- _ASSIGNMENT_
Within the listing below, show every line that contains the word "data".

┄┄┄┄┄┄┄┄┄┄

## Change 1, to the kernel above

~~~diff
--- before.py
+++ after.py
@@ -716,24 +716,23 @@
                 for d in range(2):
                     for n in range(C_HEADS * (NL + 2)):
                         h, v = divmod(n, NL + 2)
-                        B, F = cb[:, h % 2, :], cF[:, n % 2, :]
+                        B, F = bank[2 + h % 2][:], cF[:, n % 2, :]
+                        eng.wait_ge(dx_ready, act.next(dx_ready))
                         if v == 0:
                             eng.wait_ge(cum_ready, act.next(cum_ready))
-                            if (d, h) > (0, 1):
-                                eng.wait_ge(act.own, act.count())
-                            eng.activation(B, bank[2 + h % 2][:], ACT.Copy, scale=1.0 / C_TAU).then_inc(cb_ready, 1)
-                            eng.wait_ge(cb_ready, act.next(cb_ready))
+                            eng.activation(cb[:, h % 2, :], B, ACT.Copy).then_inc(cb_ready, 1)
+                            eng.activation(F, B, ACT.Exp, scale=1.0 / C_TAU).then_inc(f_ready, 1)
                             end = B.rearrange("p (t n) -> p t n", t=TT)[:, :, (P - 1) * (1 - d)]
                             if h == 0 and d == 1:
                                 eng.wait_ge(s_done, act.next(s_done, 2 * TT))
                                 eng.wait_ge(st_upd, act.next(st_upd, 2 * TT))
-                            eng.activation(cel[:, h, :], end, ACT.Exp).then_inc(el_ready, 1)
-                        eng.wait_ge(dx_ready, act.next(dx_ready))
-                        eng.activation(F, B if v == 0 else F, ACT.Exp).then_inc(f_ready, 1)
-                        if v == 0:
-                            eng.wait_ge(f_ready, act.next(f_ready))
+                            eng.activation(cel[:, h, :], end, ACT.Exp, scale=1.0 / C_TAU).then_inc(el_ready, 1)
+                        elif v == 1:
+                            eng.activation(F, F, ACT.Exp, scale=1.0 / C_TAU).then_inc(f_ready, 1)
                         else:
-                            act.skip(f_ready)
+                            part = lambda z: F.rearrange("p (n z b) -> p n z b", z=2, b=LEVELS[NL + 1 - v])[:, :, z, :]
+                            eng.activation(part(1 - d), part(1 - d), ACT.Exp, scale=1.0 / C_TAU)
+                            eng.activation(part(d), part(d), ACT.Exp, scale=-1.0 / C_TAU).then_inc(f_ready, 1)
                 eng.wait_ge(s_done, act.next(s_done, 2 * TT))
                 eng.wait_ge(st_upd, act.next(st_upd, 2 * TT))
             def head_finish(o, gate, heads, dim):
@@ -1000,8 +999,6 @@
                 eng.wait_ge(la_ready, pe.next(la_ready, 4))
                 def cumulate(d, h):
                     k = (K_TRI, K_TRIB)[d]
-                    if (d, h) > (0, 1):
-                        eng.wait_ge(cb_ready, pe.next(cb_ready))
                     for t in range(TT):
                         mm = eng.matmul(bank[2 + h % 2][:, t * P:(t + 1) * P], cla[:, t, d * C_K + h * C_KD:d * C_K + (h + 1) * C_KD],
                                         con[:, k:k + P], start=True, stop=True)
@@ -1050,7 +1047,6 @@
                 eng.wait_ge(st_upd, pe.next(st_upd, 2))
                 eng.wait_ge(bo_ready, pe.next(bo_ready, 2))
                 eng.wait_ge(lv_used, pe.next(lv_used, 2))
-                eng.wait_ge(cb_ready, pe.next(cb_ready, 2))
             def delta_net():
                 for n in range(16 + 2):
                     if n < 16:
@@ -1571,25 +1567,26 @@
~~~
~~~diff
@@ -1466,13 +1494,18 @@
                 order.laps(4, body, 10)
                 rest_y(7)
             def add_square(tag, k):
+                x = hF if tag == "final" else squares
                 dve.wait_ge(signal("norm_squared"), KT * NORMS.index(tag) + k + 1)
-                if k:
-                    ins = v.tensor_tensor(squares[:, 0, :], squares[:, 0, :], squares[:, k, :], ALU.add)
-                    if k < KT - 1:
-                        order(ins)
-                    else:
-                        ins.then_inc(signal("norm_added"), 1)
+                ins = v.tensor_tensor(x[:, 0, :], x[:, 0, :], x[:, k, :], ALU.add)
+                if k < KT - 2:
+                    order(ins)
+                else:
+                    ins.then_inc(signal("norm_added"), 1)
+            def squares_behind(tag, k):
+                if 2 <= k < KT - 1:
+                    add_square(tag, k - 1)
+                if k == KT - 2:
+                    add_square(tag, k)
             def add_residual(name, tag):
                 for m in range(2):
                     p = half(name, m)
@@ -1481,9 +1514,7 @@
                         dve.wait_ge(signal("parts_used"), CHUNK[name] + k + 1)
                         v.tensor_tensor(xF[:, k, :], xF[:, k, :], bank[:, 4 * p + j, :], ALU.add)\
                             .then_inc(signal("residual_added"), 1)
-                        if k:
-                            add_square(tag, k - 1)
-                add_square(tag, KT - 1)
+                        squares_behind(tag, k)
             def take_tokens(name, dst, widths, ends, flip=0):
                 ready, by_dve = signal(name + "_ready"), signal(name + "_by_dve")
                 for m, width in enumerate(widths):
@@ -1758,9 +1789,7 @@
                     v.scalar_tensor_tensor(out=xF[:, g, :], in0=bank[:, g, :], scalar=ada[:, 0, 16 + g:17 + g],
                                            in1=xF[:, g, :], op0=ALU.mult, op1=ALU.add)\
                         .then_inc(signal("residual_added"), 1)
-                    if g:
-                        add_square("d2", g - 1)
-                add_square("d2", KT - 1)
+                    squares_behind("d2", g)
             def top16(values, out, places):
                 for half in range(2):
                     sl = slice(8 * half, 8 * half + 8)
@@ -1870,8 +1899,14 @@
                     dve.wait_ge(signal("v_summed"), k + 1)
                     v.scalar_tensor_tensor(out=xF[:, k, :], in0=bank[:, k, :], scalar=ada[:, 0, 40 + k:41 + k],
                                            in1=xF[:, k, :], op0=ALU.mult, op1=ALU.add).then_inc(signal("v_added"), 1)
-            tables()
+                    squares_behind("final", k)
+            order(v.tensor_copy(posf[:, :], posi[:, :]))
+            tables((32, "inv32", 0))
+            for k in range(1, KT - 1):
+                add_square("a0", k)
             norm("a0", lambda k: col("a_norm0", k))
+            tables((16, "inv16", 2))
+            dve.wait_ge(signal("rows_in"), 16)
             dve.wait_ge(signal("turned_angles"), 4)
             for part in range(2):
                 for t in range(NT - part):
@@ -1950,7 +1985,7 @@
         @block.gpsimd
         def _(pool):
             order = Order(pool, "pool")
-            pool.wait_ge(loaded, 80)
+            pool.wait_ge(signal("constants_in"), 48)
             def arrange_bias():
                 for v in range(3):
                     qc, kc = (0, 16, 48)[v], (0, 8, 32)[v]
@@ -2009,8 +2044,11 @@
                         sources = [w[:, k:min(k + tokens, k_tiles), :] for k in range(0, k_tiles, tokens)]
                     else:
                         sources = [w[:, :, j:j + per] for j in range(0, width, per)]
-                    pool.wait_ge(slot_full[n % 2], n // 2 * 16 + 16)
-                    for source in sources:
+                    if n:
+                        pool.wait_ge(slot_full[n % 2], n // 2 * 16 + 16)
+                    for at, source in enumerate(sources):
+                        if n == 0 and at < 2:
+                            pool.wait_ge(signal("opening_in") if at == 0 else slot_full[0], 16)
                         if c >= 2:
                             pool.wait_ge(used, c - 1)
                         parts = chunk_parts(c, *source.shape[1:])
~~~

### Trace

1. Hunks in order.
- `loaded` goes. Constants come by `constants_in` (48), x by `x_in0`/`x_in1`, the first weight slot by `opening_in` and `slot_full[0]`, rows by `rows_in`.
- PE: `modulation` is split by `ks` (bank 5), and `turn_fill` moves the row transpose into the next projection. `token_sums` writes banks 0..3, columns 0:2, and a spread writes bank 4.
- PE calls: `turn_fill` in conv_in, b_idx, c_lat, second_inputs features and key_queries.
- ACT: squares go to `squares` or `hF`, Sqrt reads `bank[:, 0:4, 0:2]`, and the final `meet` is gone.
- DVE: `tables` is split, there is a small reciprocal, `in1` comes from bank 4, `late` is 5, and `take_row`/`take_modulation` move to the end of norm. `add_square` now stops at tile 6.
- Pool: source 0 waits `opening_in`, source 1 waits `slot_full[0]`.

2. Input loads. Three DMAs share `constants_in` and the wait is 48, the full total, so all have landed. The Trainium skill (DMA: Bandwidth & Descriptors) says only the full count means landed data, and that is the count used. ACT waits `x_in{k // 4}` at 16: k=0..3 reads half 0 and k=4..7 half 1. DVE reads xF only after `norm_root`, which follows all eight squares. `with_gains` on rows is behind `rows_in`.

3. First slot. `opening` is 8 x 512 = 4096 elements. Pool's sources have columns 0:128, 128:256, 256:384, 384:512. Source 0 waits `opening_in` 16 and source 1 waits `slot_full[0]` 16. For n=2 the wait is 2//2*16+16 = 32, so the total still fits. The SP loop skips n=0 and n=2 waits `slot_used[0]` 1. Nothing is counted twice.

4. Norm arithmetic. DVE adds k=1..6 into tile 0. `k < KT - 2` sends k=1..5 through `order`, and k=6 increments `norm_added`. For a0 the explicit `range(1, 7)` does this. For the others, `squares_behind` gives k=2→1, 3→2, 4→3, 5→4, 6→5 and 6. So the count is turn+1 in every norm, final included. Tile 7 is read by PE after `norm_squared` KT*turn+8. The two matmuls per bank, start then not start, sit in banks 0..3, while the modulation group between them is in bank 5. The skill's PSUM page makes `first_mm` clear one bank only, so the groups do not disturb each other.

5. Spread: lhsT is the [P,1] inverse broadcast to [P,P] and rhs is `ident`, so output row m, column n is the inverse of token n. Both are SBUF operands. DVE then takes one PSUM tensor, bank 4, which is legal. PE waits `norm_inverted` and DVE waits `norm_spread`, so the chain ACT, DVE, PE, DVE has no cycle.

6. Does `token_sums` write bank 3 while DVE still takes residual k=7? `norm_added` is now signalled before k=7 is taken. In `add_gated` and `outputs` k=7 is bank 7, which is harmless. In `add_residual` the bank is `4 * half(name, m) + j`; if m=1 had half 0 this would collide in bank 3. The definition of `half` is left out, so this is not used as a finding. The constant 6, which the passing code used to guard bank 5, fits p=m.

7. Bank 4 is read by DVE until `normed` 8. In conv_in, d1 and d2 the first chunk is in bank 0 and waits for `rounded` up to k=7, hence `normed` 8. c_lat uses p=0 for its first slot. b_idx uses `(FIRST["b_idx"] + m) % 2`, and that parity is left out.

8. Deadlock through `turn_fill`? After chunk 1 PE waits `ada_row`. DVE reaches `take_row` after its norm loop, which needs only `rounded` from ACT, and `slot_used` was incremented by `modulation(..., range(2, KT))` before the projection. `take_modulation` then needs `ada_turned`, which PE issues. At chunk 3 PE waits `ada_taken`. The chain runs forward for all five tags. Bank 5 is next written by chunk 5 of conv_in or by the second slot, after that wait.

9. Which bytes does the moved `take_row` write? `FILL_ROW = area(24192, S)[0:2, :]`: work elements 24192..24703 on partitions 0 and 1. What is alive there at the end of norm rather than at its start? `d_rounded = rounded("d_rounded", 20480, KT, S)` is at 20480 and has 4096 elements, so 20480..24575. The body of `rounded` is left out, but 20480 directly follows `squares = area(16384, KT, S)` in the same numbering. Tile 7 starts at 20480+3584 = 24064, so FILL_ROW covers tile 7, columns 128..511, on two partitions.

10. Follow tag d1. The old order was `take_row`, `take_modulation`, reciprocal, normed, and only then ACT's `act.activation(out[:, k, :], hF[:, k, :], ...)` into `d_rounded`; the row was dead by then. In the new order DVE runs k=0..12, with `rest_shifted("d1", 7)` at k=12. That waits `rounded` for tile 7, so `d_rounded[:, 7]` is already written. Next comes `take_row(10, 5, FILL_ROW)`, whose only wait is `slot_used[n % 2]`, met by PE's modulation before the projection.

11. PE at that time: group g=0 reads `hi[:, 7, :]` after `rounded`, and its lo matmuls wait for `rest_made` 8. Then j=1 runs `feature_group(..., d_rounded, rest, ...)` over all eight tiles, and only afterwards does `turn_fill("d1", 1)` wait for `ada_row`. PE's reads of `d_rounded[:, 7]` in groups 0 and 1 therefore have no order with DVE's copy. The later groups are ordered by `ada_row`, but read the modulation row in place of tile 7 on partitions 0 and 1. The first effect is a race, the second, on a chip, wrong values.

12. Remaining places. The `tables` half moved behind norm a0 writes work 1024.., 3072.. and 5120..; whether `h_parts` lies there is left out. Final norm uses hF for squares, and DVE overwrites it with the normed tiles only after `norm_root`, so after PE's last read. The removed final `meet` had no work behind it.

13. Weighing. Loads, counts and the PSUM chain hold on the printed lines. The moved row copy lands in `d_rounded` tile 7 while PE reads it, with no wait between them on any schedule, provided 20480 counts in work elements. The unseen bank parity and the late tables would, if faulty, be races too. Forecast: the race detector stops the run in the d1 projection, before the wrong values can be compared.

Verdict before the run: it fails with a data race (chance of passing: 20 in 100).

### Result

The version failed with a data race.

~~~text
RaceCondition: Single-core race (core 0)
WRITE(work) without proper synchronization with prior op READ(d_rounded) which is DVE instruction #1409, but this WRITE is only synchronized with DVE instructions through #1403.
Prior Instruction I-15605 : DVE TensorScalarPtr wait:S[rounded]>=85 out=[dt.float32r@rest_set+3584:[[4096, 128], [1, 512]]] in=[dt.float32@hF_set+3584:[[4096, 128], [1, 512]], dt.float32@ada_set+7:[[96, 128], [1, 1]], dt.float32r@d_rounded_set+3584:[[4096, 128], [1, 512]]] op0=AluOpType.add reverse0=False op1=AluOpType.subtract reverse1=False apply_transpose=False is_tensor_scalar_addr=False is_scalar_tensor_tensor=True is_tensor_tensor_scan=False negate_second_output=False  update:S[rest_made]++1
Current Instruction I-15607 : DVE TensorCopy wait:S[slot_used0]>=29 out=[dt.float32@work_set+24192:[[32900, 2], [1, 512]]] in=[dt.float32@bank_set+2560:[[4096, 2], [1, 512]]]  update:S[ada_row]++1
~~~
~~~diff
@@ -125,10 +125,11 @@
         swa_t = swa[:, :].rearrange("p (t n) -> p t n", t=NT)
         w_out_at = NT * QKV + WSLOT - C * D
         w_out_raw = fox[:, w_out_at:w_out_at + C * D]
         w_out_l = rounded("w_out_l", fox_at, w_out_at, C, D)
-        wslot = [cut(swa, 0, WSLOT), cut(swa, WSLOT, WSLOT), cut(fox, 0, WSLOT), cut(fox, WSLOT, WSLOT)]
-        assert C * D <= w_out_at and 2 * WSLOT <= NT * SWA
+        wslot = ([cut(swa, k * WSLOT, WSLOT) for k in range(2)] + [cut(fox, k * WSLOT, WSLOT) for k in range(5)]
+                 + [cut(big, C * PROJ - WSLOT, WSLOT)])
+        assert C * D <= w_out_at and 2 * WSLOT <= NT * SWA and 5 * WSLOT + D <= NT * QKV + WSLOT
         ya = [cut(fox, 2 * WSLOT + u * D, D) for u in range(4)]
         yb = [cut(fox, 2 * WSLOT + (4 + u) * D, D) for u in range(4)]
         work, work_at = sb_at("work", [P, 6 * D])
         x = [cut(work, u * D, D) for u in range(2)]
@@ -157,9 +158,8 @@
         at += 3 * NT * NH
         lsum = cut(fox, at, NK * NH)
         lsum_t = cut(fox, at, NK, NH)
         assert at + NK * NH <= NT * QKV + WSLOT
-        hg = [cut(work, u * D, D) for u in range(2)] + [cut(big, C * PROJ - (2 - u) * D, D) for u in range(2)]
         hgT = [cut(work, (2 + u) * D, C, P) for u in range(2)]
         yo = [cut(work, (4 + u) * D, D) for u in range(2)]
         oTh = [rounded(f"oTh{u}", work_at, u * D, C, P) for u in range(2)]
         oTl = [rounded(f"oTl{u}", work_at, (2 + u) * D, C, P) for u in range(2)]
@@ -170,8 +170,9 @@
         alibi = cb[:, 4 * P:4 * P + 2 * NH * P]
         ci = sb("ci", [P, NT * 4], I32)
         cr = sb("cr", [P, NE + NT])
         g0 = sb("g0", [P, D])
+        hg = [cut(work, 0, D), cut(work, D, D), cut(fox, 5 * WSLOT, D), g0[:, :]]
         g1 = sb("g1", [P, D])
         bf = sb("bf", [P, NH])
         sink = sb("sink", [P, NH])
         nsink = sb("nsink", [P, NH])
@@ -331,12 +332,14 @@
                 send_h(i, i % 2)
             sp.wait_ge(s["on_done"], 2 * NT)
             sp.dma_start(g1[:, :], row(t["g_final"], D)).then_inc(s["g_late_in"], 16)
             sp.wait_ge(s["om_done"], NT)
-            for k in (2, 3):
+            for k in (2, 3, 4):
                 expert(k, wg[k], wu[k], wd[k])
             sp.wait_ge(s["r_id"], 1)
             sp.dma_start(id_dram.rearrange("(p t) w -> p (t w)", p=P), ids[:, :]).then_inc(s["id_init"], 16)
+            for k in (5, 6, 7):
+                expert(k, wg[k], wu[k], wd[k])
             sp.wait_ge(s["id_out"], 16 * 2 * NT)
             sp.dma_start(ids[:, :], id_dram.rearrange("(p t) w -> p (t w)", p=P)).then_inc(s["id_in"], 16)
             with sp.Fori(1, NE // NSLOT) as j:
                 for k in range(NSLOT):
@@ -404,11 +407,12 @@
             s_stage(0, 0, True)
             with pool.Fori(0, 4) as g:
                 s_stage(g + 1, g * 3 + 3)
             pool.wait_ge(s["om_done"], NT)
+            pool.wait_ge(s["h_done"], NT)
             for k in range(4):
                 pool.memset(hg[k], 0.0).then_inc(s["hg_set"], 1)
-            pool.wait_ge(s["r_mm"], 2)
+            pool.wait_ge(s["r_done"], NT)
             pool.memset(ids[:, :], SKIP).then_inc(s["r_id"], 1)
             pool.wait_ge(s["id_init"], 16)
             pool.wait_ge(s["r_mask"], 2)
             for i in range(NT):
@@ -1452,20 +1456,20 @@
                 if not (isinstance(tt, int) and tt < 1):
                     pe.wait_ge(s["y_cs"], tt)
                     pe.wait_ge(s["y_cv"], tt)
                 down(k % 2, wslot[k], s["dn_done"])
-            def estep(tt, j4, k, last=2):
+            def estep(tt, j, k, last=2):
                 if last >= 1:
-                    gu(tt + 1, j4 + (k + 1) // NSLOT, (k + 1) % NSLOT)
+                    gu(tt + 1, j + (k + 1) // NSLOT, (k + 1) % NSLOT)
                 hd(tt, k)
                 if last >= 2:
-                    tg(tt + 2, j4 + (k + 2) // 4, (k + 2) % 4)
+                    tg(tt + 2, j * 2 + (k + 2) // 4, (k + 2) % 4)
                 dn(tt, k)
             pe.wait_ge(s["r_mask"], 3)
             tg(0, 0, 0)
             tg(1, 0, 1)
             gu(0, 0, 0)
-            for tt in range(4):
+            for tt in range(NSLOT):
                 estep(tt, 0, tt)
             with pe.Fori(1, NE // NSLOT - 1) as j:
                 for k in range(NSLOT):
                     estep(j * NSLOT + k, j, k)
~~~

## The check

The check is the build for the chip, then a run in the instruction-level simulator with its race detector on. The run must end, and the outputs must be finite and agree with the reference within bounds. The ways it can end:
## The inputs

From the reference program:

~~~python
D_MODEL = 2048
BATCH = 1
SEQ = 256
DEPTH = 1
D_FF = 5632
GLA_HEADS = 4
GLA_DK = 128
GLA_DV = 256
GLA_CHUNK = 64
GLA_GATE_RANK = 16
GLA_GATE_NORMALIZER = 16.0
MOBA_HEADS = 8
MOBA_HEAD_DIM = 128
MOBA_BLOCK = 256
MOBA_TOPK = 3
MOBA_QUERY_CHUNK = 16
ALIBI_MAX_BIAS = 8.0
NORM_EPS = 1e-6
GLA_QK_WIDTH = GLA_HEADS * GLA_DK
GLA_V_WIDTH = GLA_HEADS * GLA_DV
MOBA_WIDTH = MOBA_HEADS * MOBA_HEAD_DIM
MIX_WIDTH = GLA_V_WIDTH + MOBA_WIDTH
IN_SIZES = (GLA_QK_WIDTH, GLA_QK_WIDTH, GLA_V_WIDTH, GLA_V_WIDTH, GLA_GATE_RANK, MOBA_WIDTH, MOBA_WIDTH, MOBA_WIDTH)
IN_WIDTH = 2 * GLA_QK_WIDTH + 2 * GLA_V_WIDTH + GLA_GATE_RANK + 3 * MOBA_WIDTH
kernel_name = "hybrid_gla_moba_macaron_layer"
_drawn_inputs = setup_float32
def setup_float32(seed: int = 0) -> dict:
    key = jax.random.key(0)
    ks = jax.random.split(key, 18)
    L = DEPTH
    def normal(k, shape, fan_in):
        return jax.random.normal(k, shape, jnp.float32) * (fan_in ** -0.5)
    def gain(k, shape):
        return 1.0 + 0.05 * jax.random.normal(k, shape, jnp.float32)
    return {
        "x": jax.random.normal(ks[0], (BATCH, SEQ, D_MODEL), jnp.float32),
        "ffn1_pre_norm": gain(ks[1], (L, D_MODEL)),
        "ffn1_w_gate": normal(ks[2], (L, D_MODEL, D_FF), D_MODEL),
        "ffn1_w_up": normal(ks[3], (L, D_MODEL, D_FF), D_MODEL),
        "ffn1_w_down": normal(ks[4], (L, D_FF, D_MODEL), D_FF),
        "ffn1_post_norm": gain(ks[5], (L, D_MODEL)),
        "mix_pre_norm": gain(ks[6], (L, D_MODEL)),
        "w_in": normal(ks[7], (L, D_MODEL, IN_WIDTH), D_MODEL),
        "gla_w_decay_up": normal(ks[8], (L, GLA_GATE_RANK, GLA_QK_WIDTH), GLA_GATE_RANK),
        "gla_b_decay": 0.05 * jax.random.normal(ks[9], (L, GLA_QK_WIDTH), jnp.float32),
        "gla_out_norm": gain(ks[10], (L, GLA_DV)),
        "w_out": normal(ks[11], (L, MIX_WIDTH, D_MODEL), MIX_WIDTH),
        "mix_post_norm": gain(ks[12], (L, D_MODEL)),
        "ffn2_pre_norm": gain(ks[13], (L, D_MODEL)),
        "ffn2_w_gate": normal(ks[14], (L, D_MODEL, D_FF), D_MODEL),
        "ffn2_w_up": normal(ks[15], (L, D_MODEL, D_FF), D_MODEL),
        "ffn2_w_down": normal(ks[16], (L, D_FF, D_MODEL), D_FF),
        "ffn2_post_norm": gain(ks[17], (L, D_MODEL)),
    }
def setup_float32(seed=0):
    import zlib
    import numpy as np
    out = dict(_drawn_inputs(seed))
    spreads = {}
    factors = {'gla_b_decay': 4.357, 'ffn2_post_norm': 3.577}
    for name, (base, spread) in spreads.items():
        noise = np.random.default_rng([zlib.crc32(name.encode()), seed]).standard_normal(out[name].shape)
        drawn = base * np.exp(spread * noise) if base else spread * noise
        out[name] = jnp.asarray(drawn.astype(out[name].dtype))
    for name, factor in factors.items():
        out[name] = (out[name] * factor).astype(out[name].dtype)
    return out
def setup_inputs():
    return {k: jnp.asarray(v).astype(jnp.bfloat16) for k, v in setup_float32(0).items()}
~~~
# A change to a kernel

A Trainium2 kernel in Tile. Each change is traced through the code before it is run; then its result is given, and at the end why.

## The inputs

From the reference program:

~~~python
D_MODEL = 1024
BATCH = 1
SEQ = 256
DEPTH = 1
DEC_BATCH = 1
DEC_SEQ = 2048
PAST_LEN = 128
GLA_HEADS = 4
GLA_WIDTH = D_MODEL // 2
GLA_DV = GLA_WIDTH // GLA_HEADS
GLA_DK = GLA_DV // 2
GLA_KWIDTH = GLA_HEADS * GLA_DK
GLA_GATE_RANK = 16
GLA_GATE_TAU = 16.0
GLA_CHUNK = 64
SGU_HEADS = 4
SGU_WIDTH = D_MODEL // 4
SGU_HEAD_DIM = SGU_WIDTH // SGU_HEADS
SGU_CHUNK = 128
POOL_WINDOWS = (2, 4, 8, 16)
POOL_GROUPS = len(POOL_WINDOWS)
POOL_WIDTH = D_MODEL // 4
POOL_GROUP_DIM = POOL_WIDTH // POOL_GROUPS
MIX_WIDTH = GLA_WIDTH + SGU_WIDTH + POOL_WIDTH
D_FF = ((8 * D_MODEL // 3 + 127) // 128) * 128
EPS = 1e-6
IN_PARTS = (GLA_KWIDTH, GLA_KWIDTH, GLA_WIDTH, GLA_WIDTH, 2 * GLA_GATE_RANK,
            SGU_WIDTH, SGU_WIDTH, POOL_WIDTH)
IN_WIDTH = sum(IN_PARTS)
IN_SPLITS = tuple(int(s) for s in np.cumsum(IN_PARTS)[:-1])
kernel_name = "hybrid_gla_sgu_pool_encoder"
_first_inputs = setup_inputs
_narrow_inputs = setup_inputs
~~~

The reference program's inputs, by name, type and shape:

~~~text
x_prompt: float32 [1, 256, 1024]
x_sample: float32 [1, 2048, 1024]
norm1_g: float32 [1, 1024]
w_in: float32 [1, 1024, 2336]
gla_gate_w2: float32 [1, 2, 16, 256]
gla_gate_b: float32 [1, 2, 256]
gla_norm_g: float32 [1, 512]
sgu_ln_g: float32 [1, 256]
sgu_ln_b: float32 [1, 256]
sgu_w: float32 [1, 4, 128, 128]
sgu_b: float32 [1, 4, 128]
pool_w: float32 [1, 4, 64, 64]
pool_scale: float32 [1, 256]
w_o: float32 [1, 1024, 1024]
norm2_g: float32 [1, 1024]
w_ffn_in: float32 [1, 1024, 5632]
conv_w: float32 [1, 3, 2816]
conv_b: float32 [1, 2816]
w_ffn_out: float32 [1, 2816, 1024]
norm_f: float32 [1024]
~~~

┄┄┄┄┄┄┄┄┄┄

- _ANSWER_
2. Input loads. Three DMAs share `constants_in` and the wait is 48, the full total, so all have landed. The Trainium skill (DMA: Bandwidth & Descriptors) says only the full count means landed data, and that is the count used. ACT waits `x_in{k // 4}` at 16: k=0..3 reads half 0 and k=4..7 half 1. DVE reads xF only after `norm_root`, which follows all eight squares. `with_gains` on rows is behind `rows_in`.
Verdict before the run: it fails with a data race (chance of passing: 20 in 100).
The version failed with a data race.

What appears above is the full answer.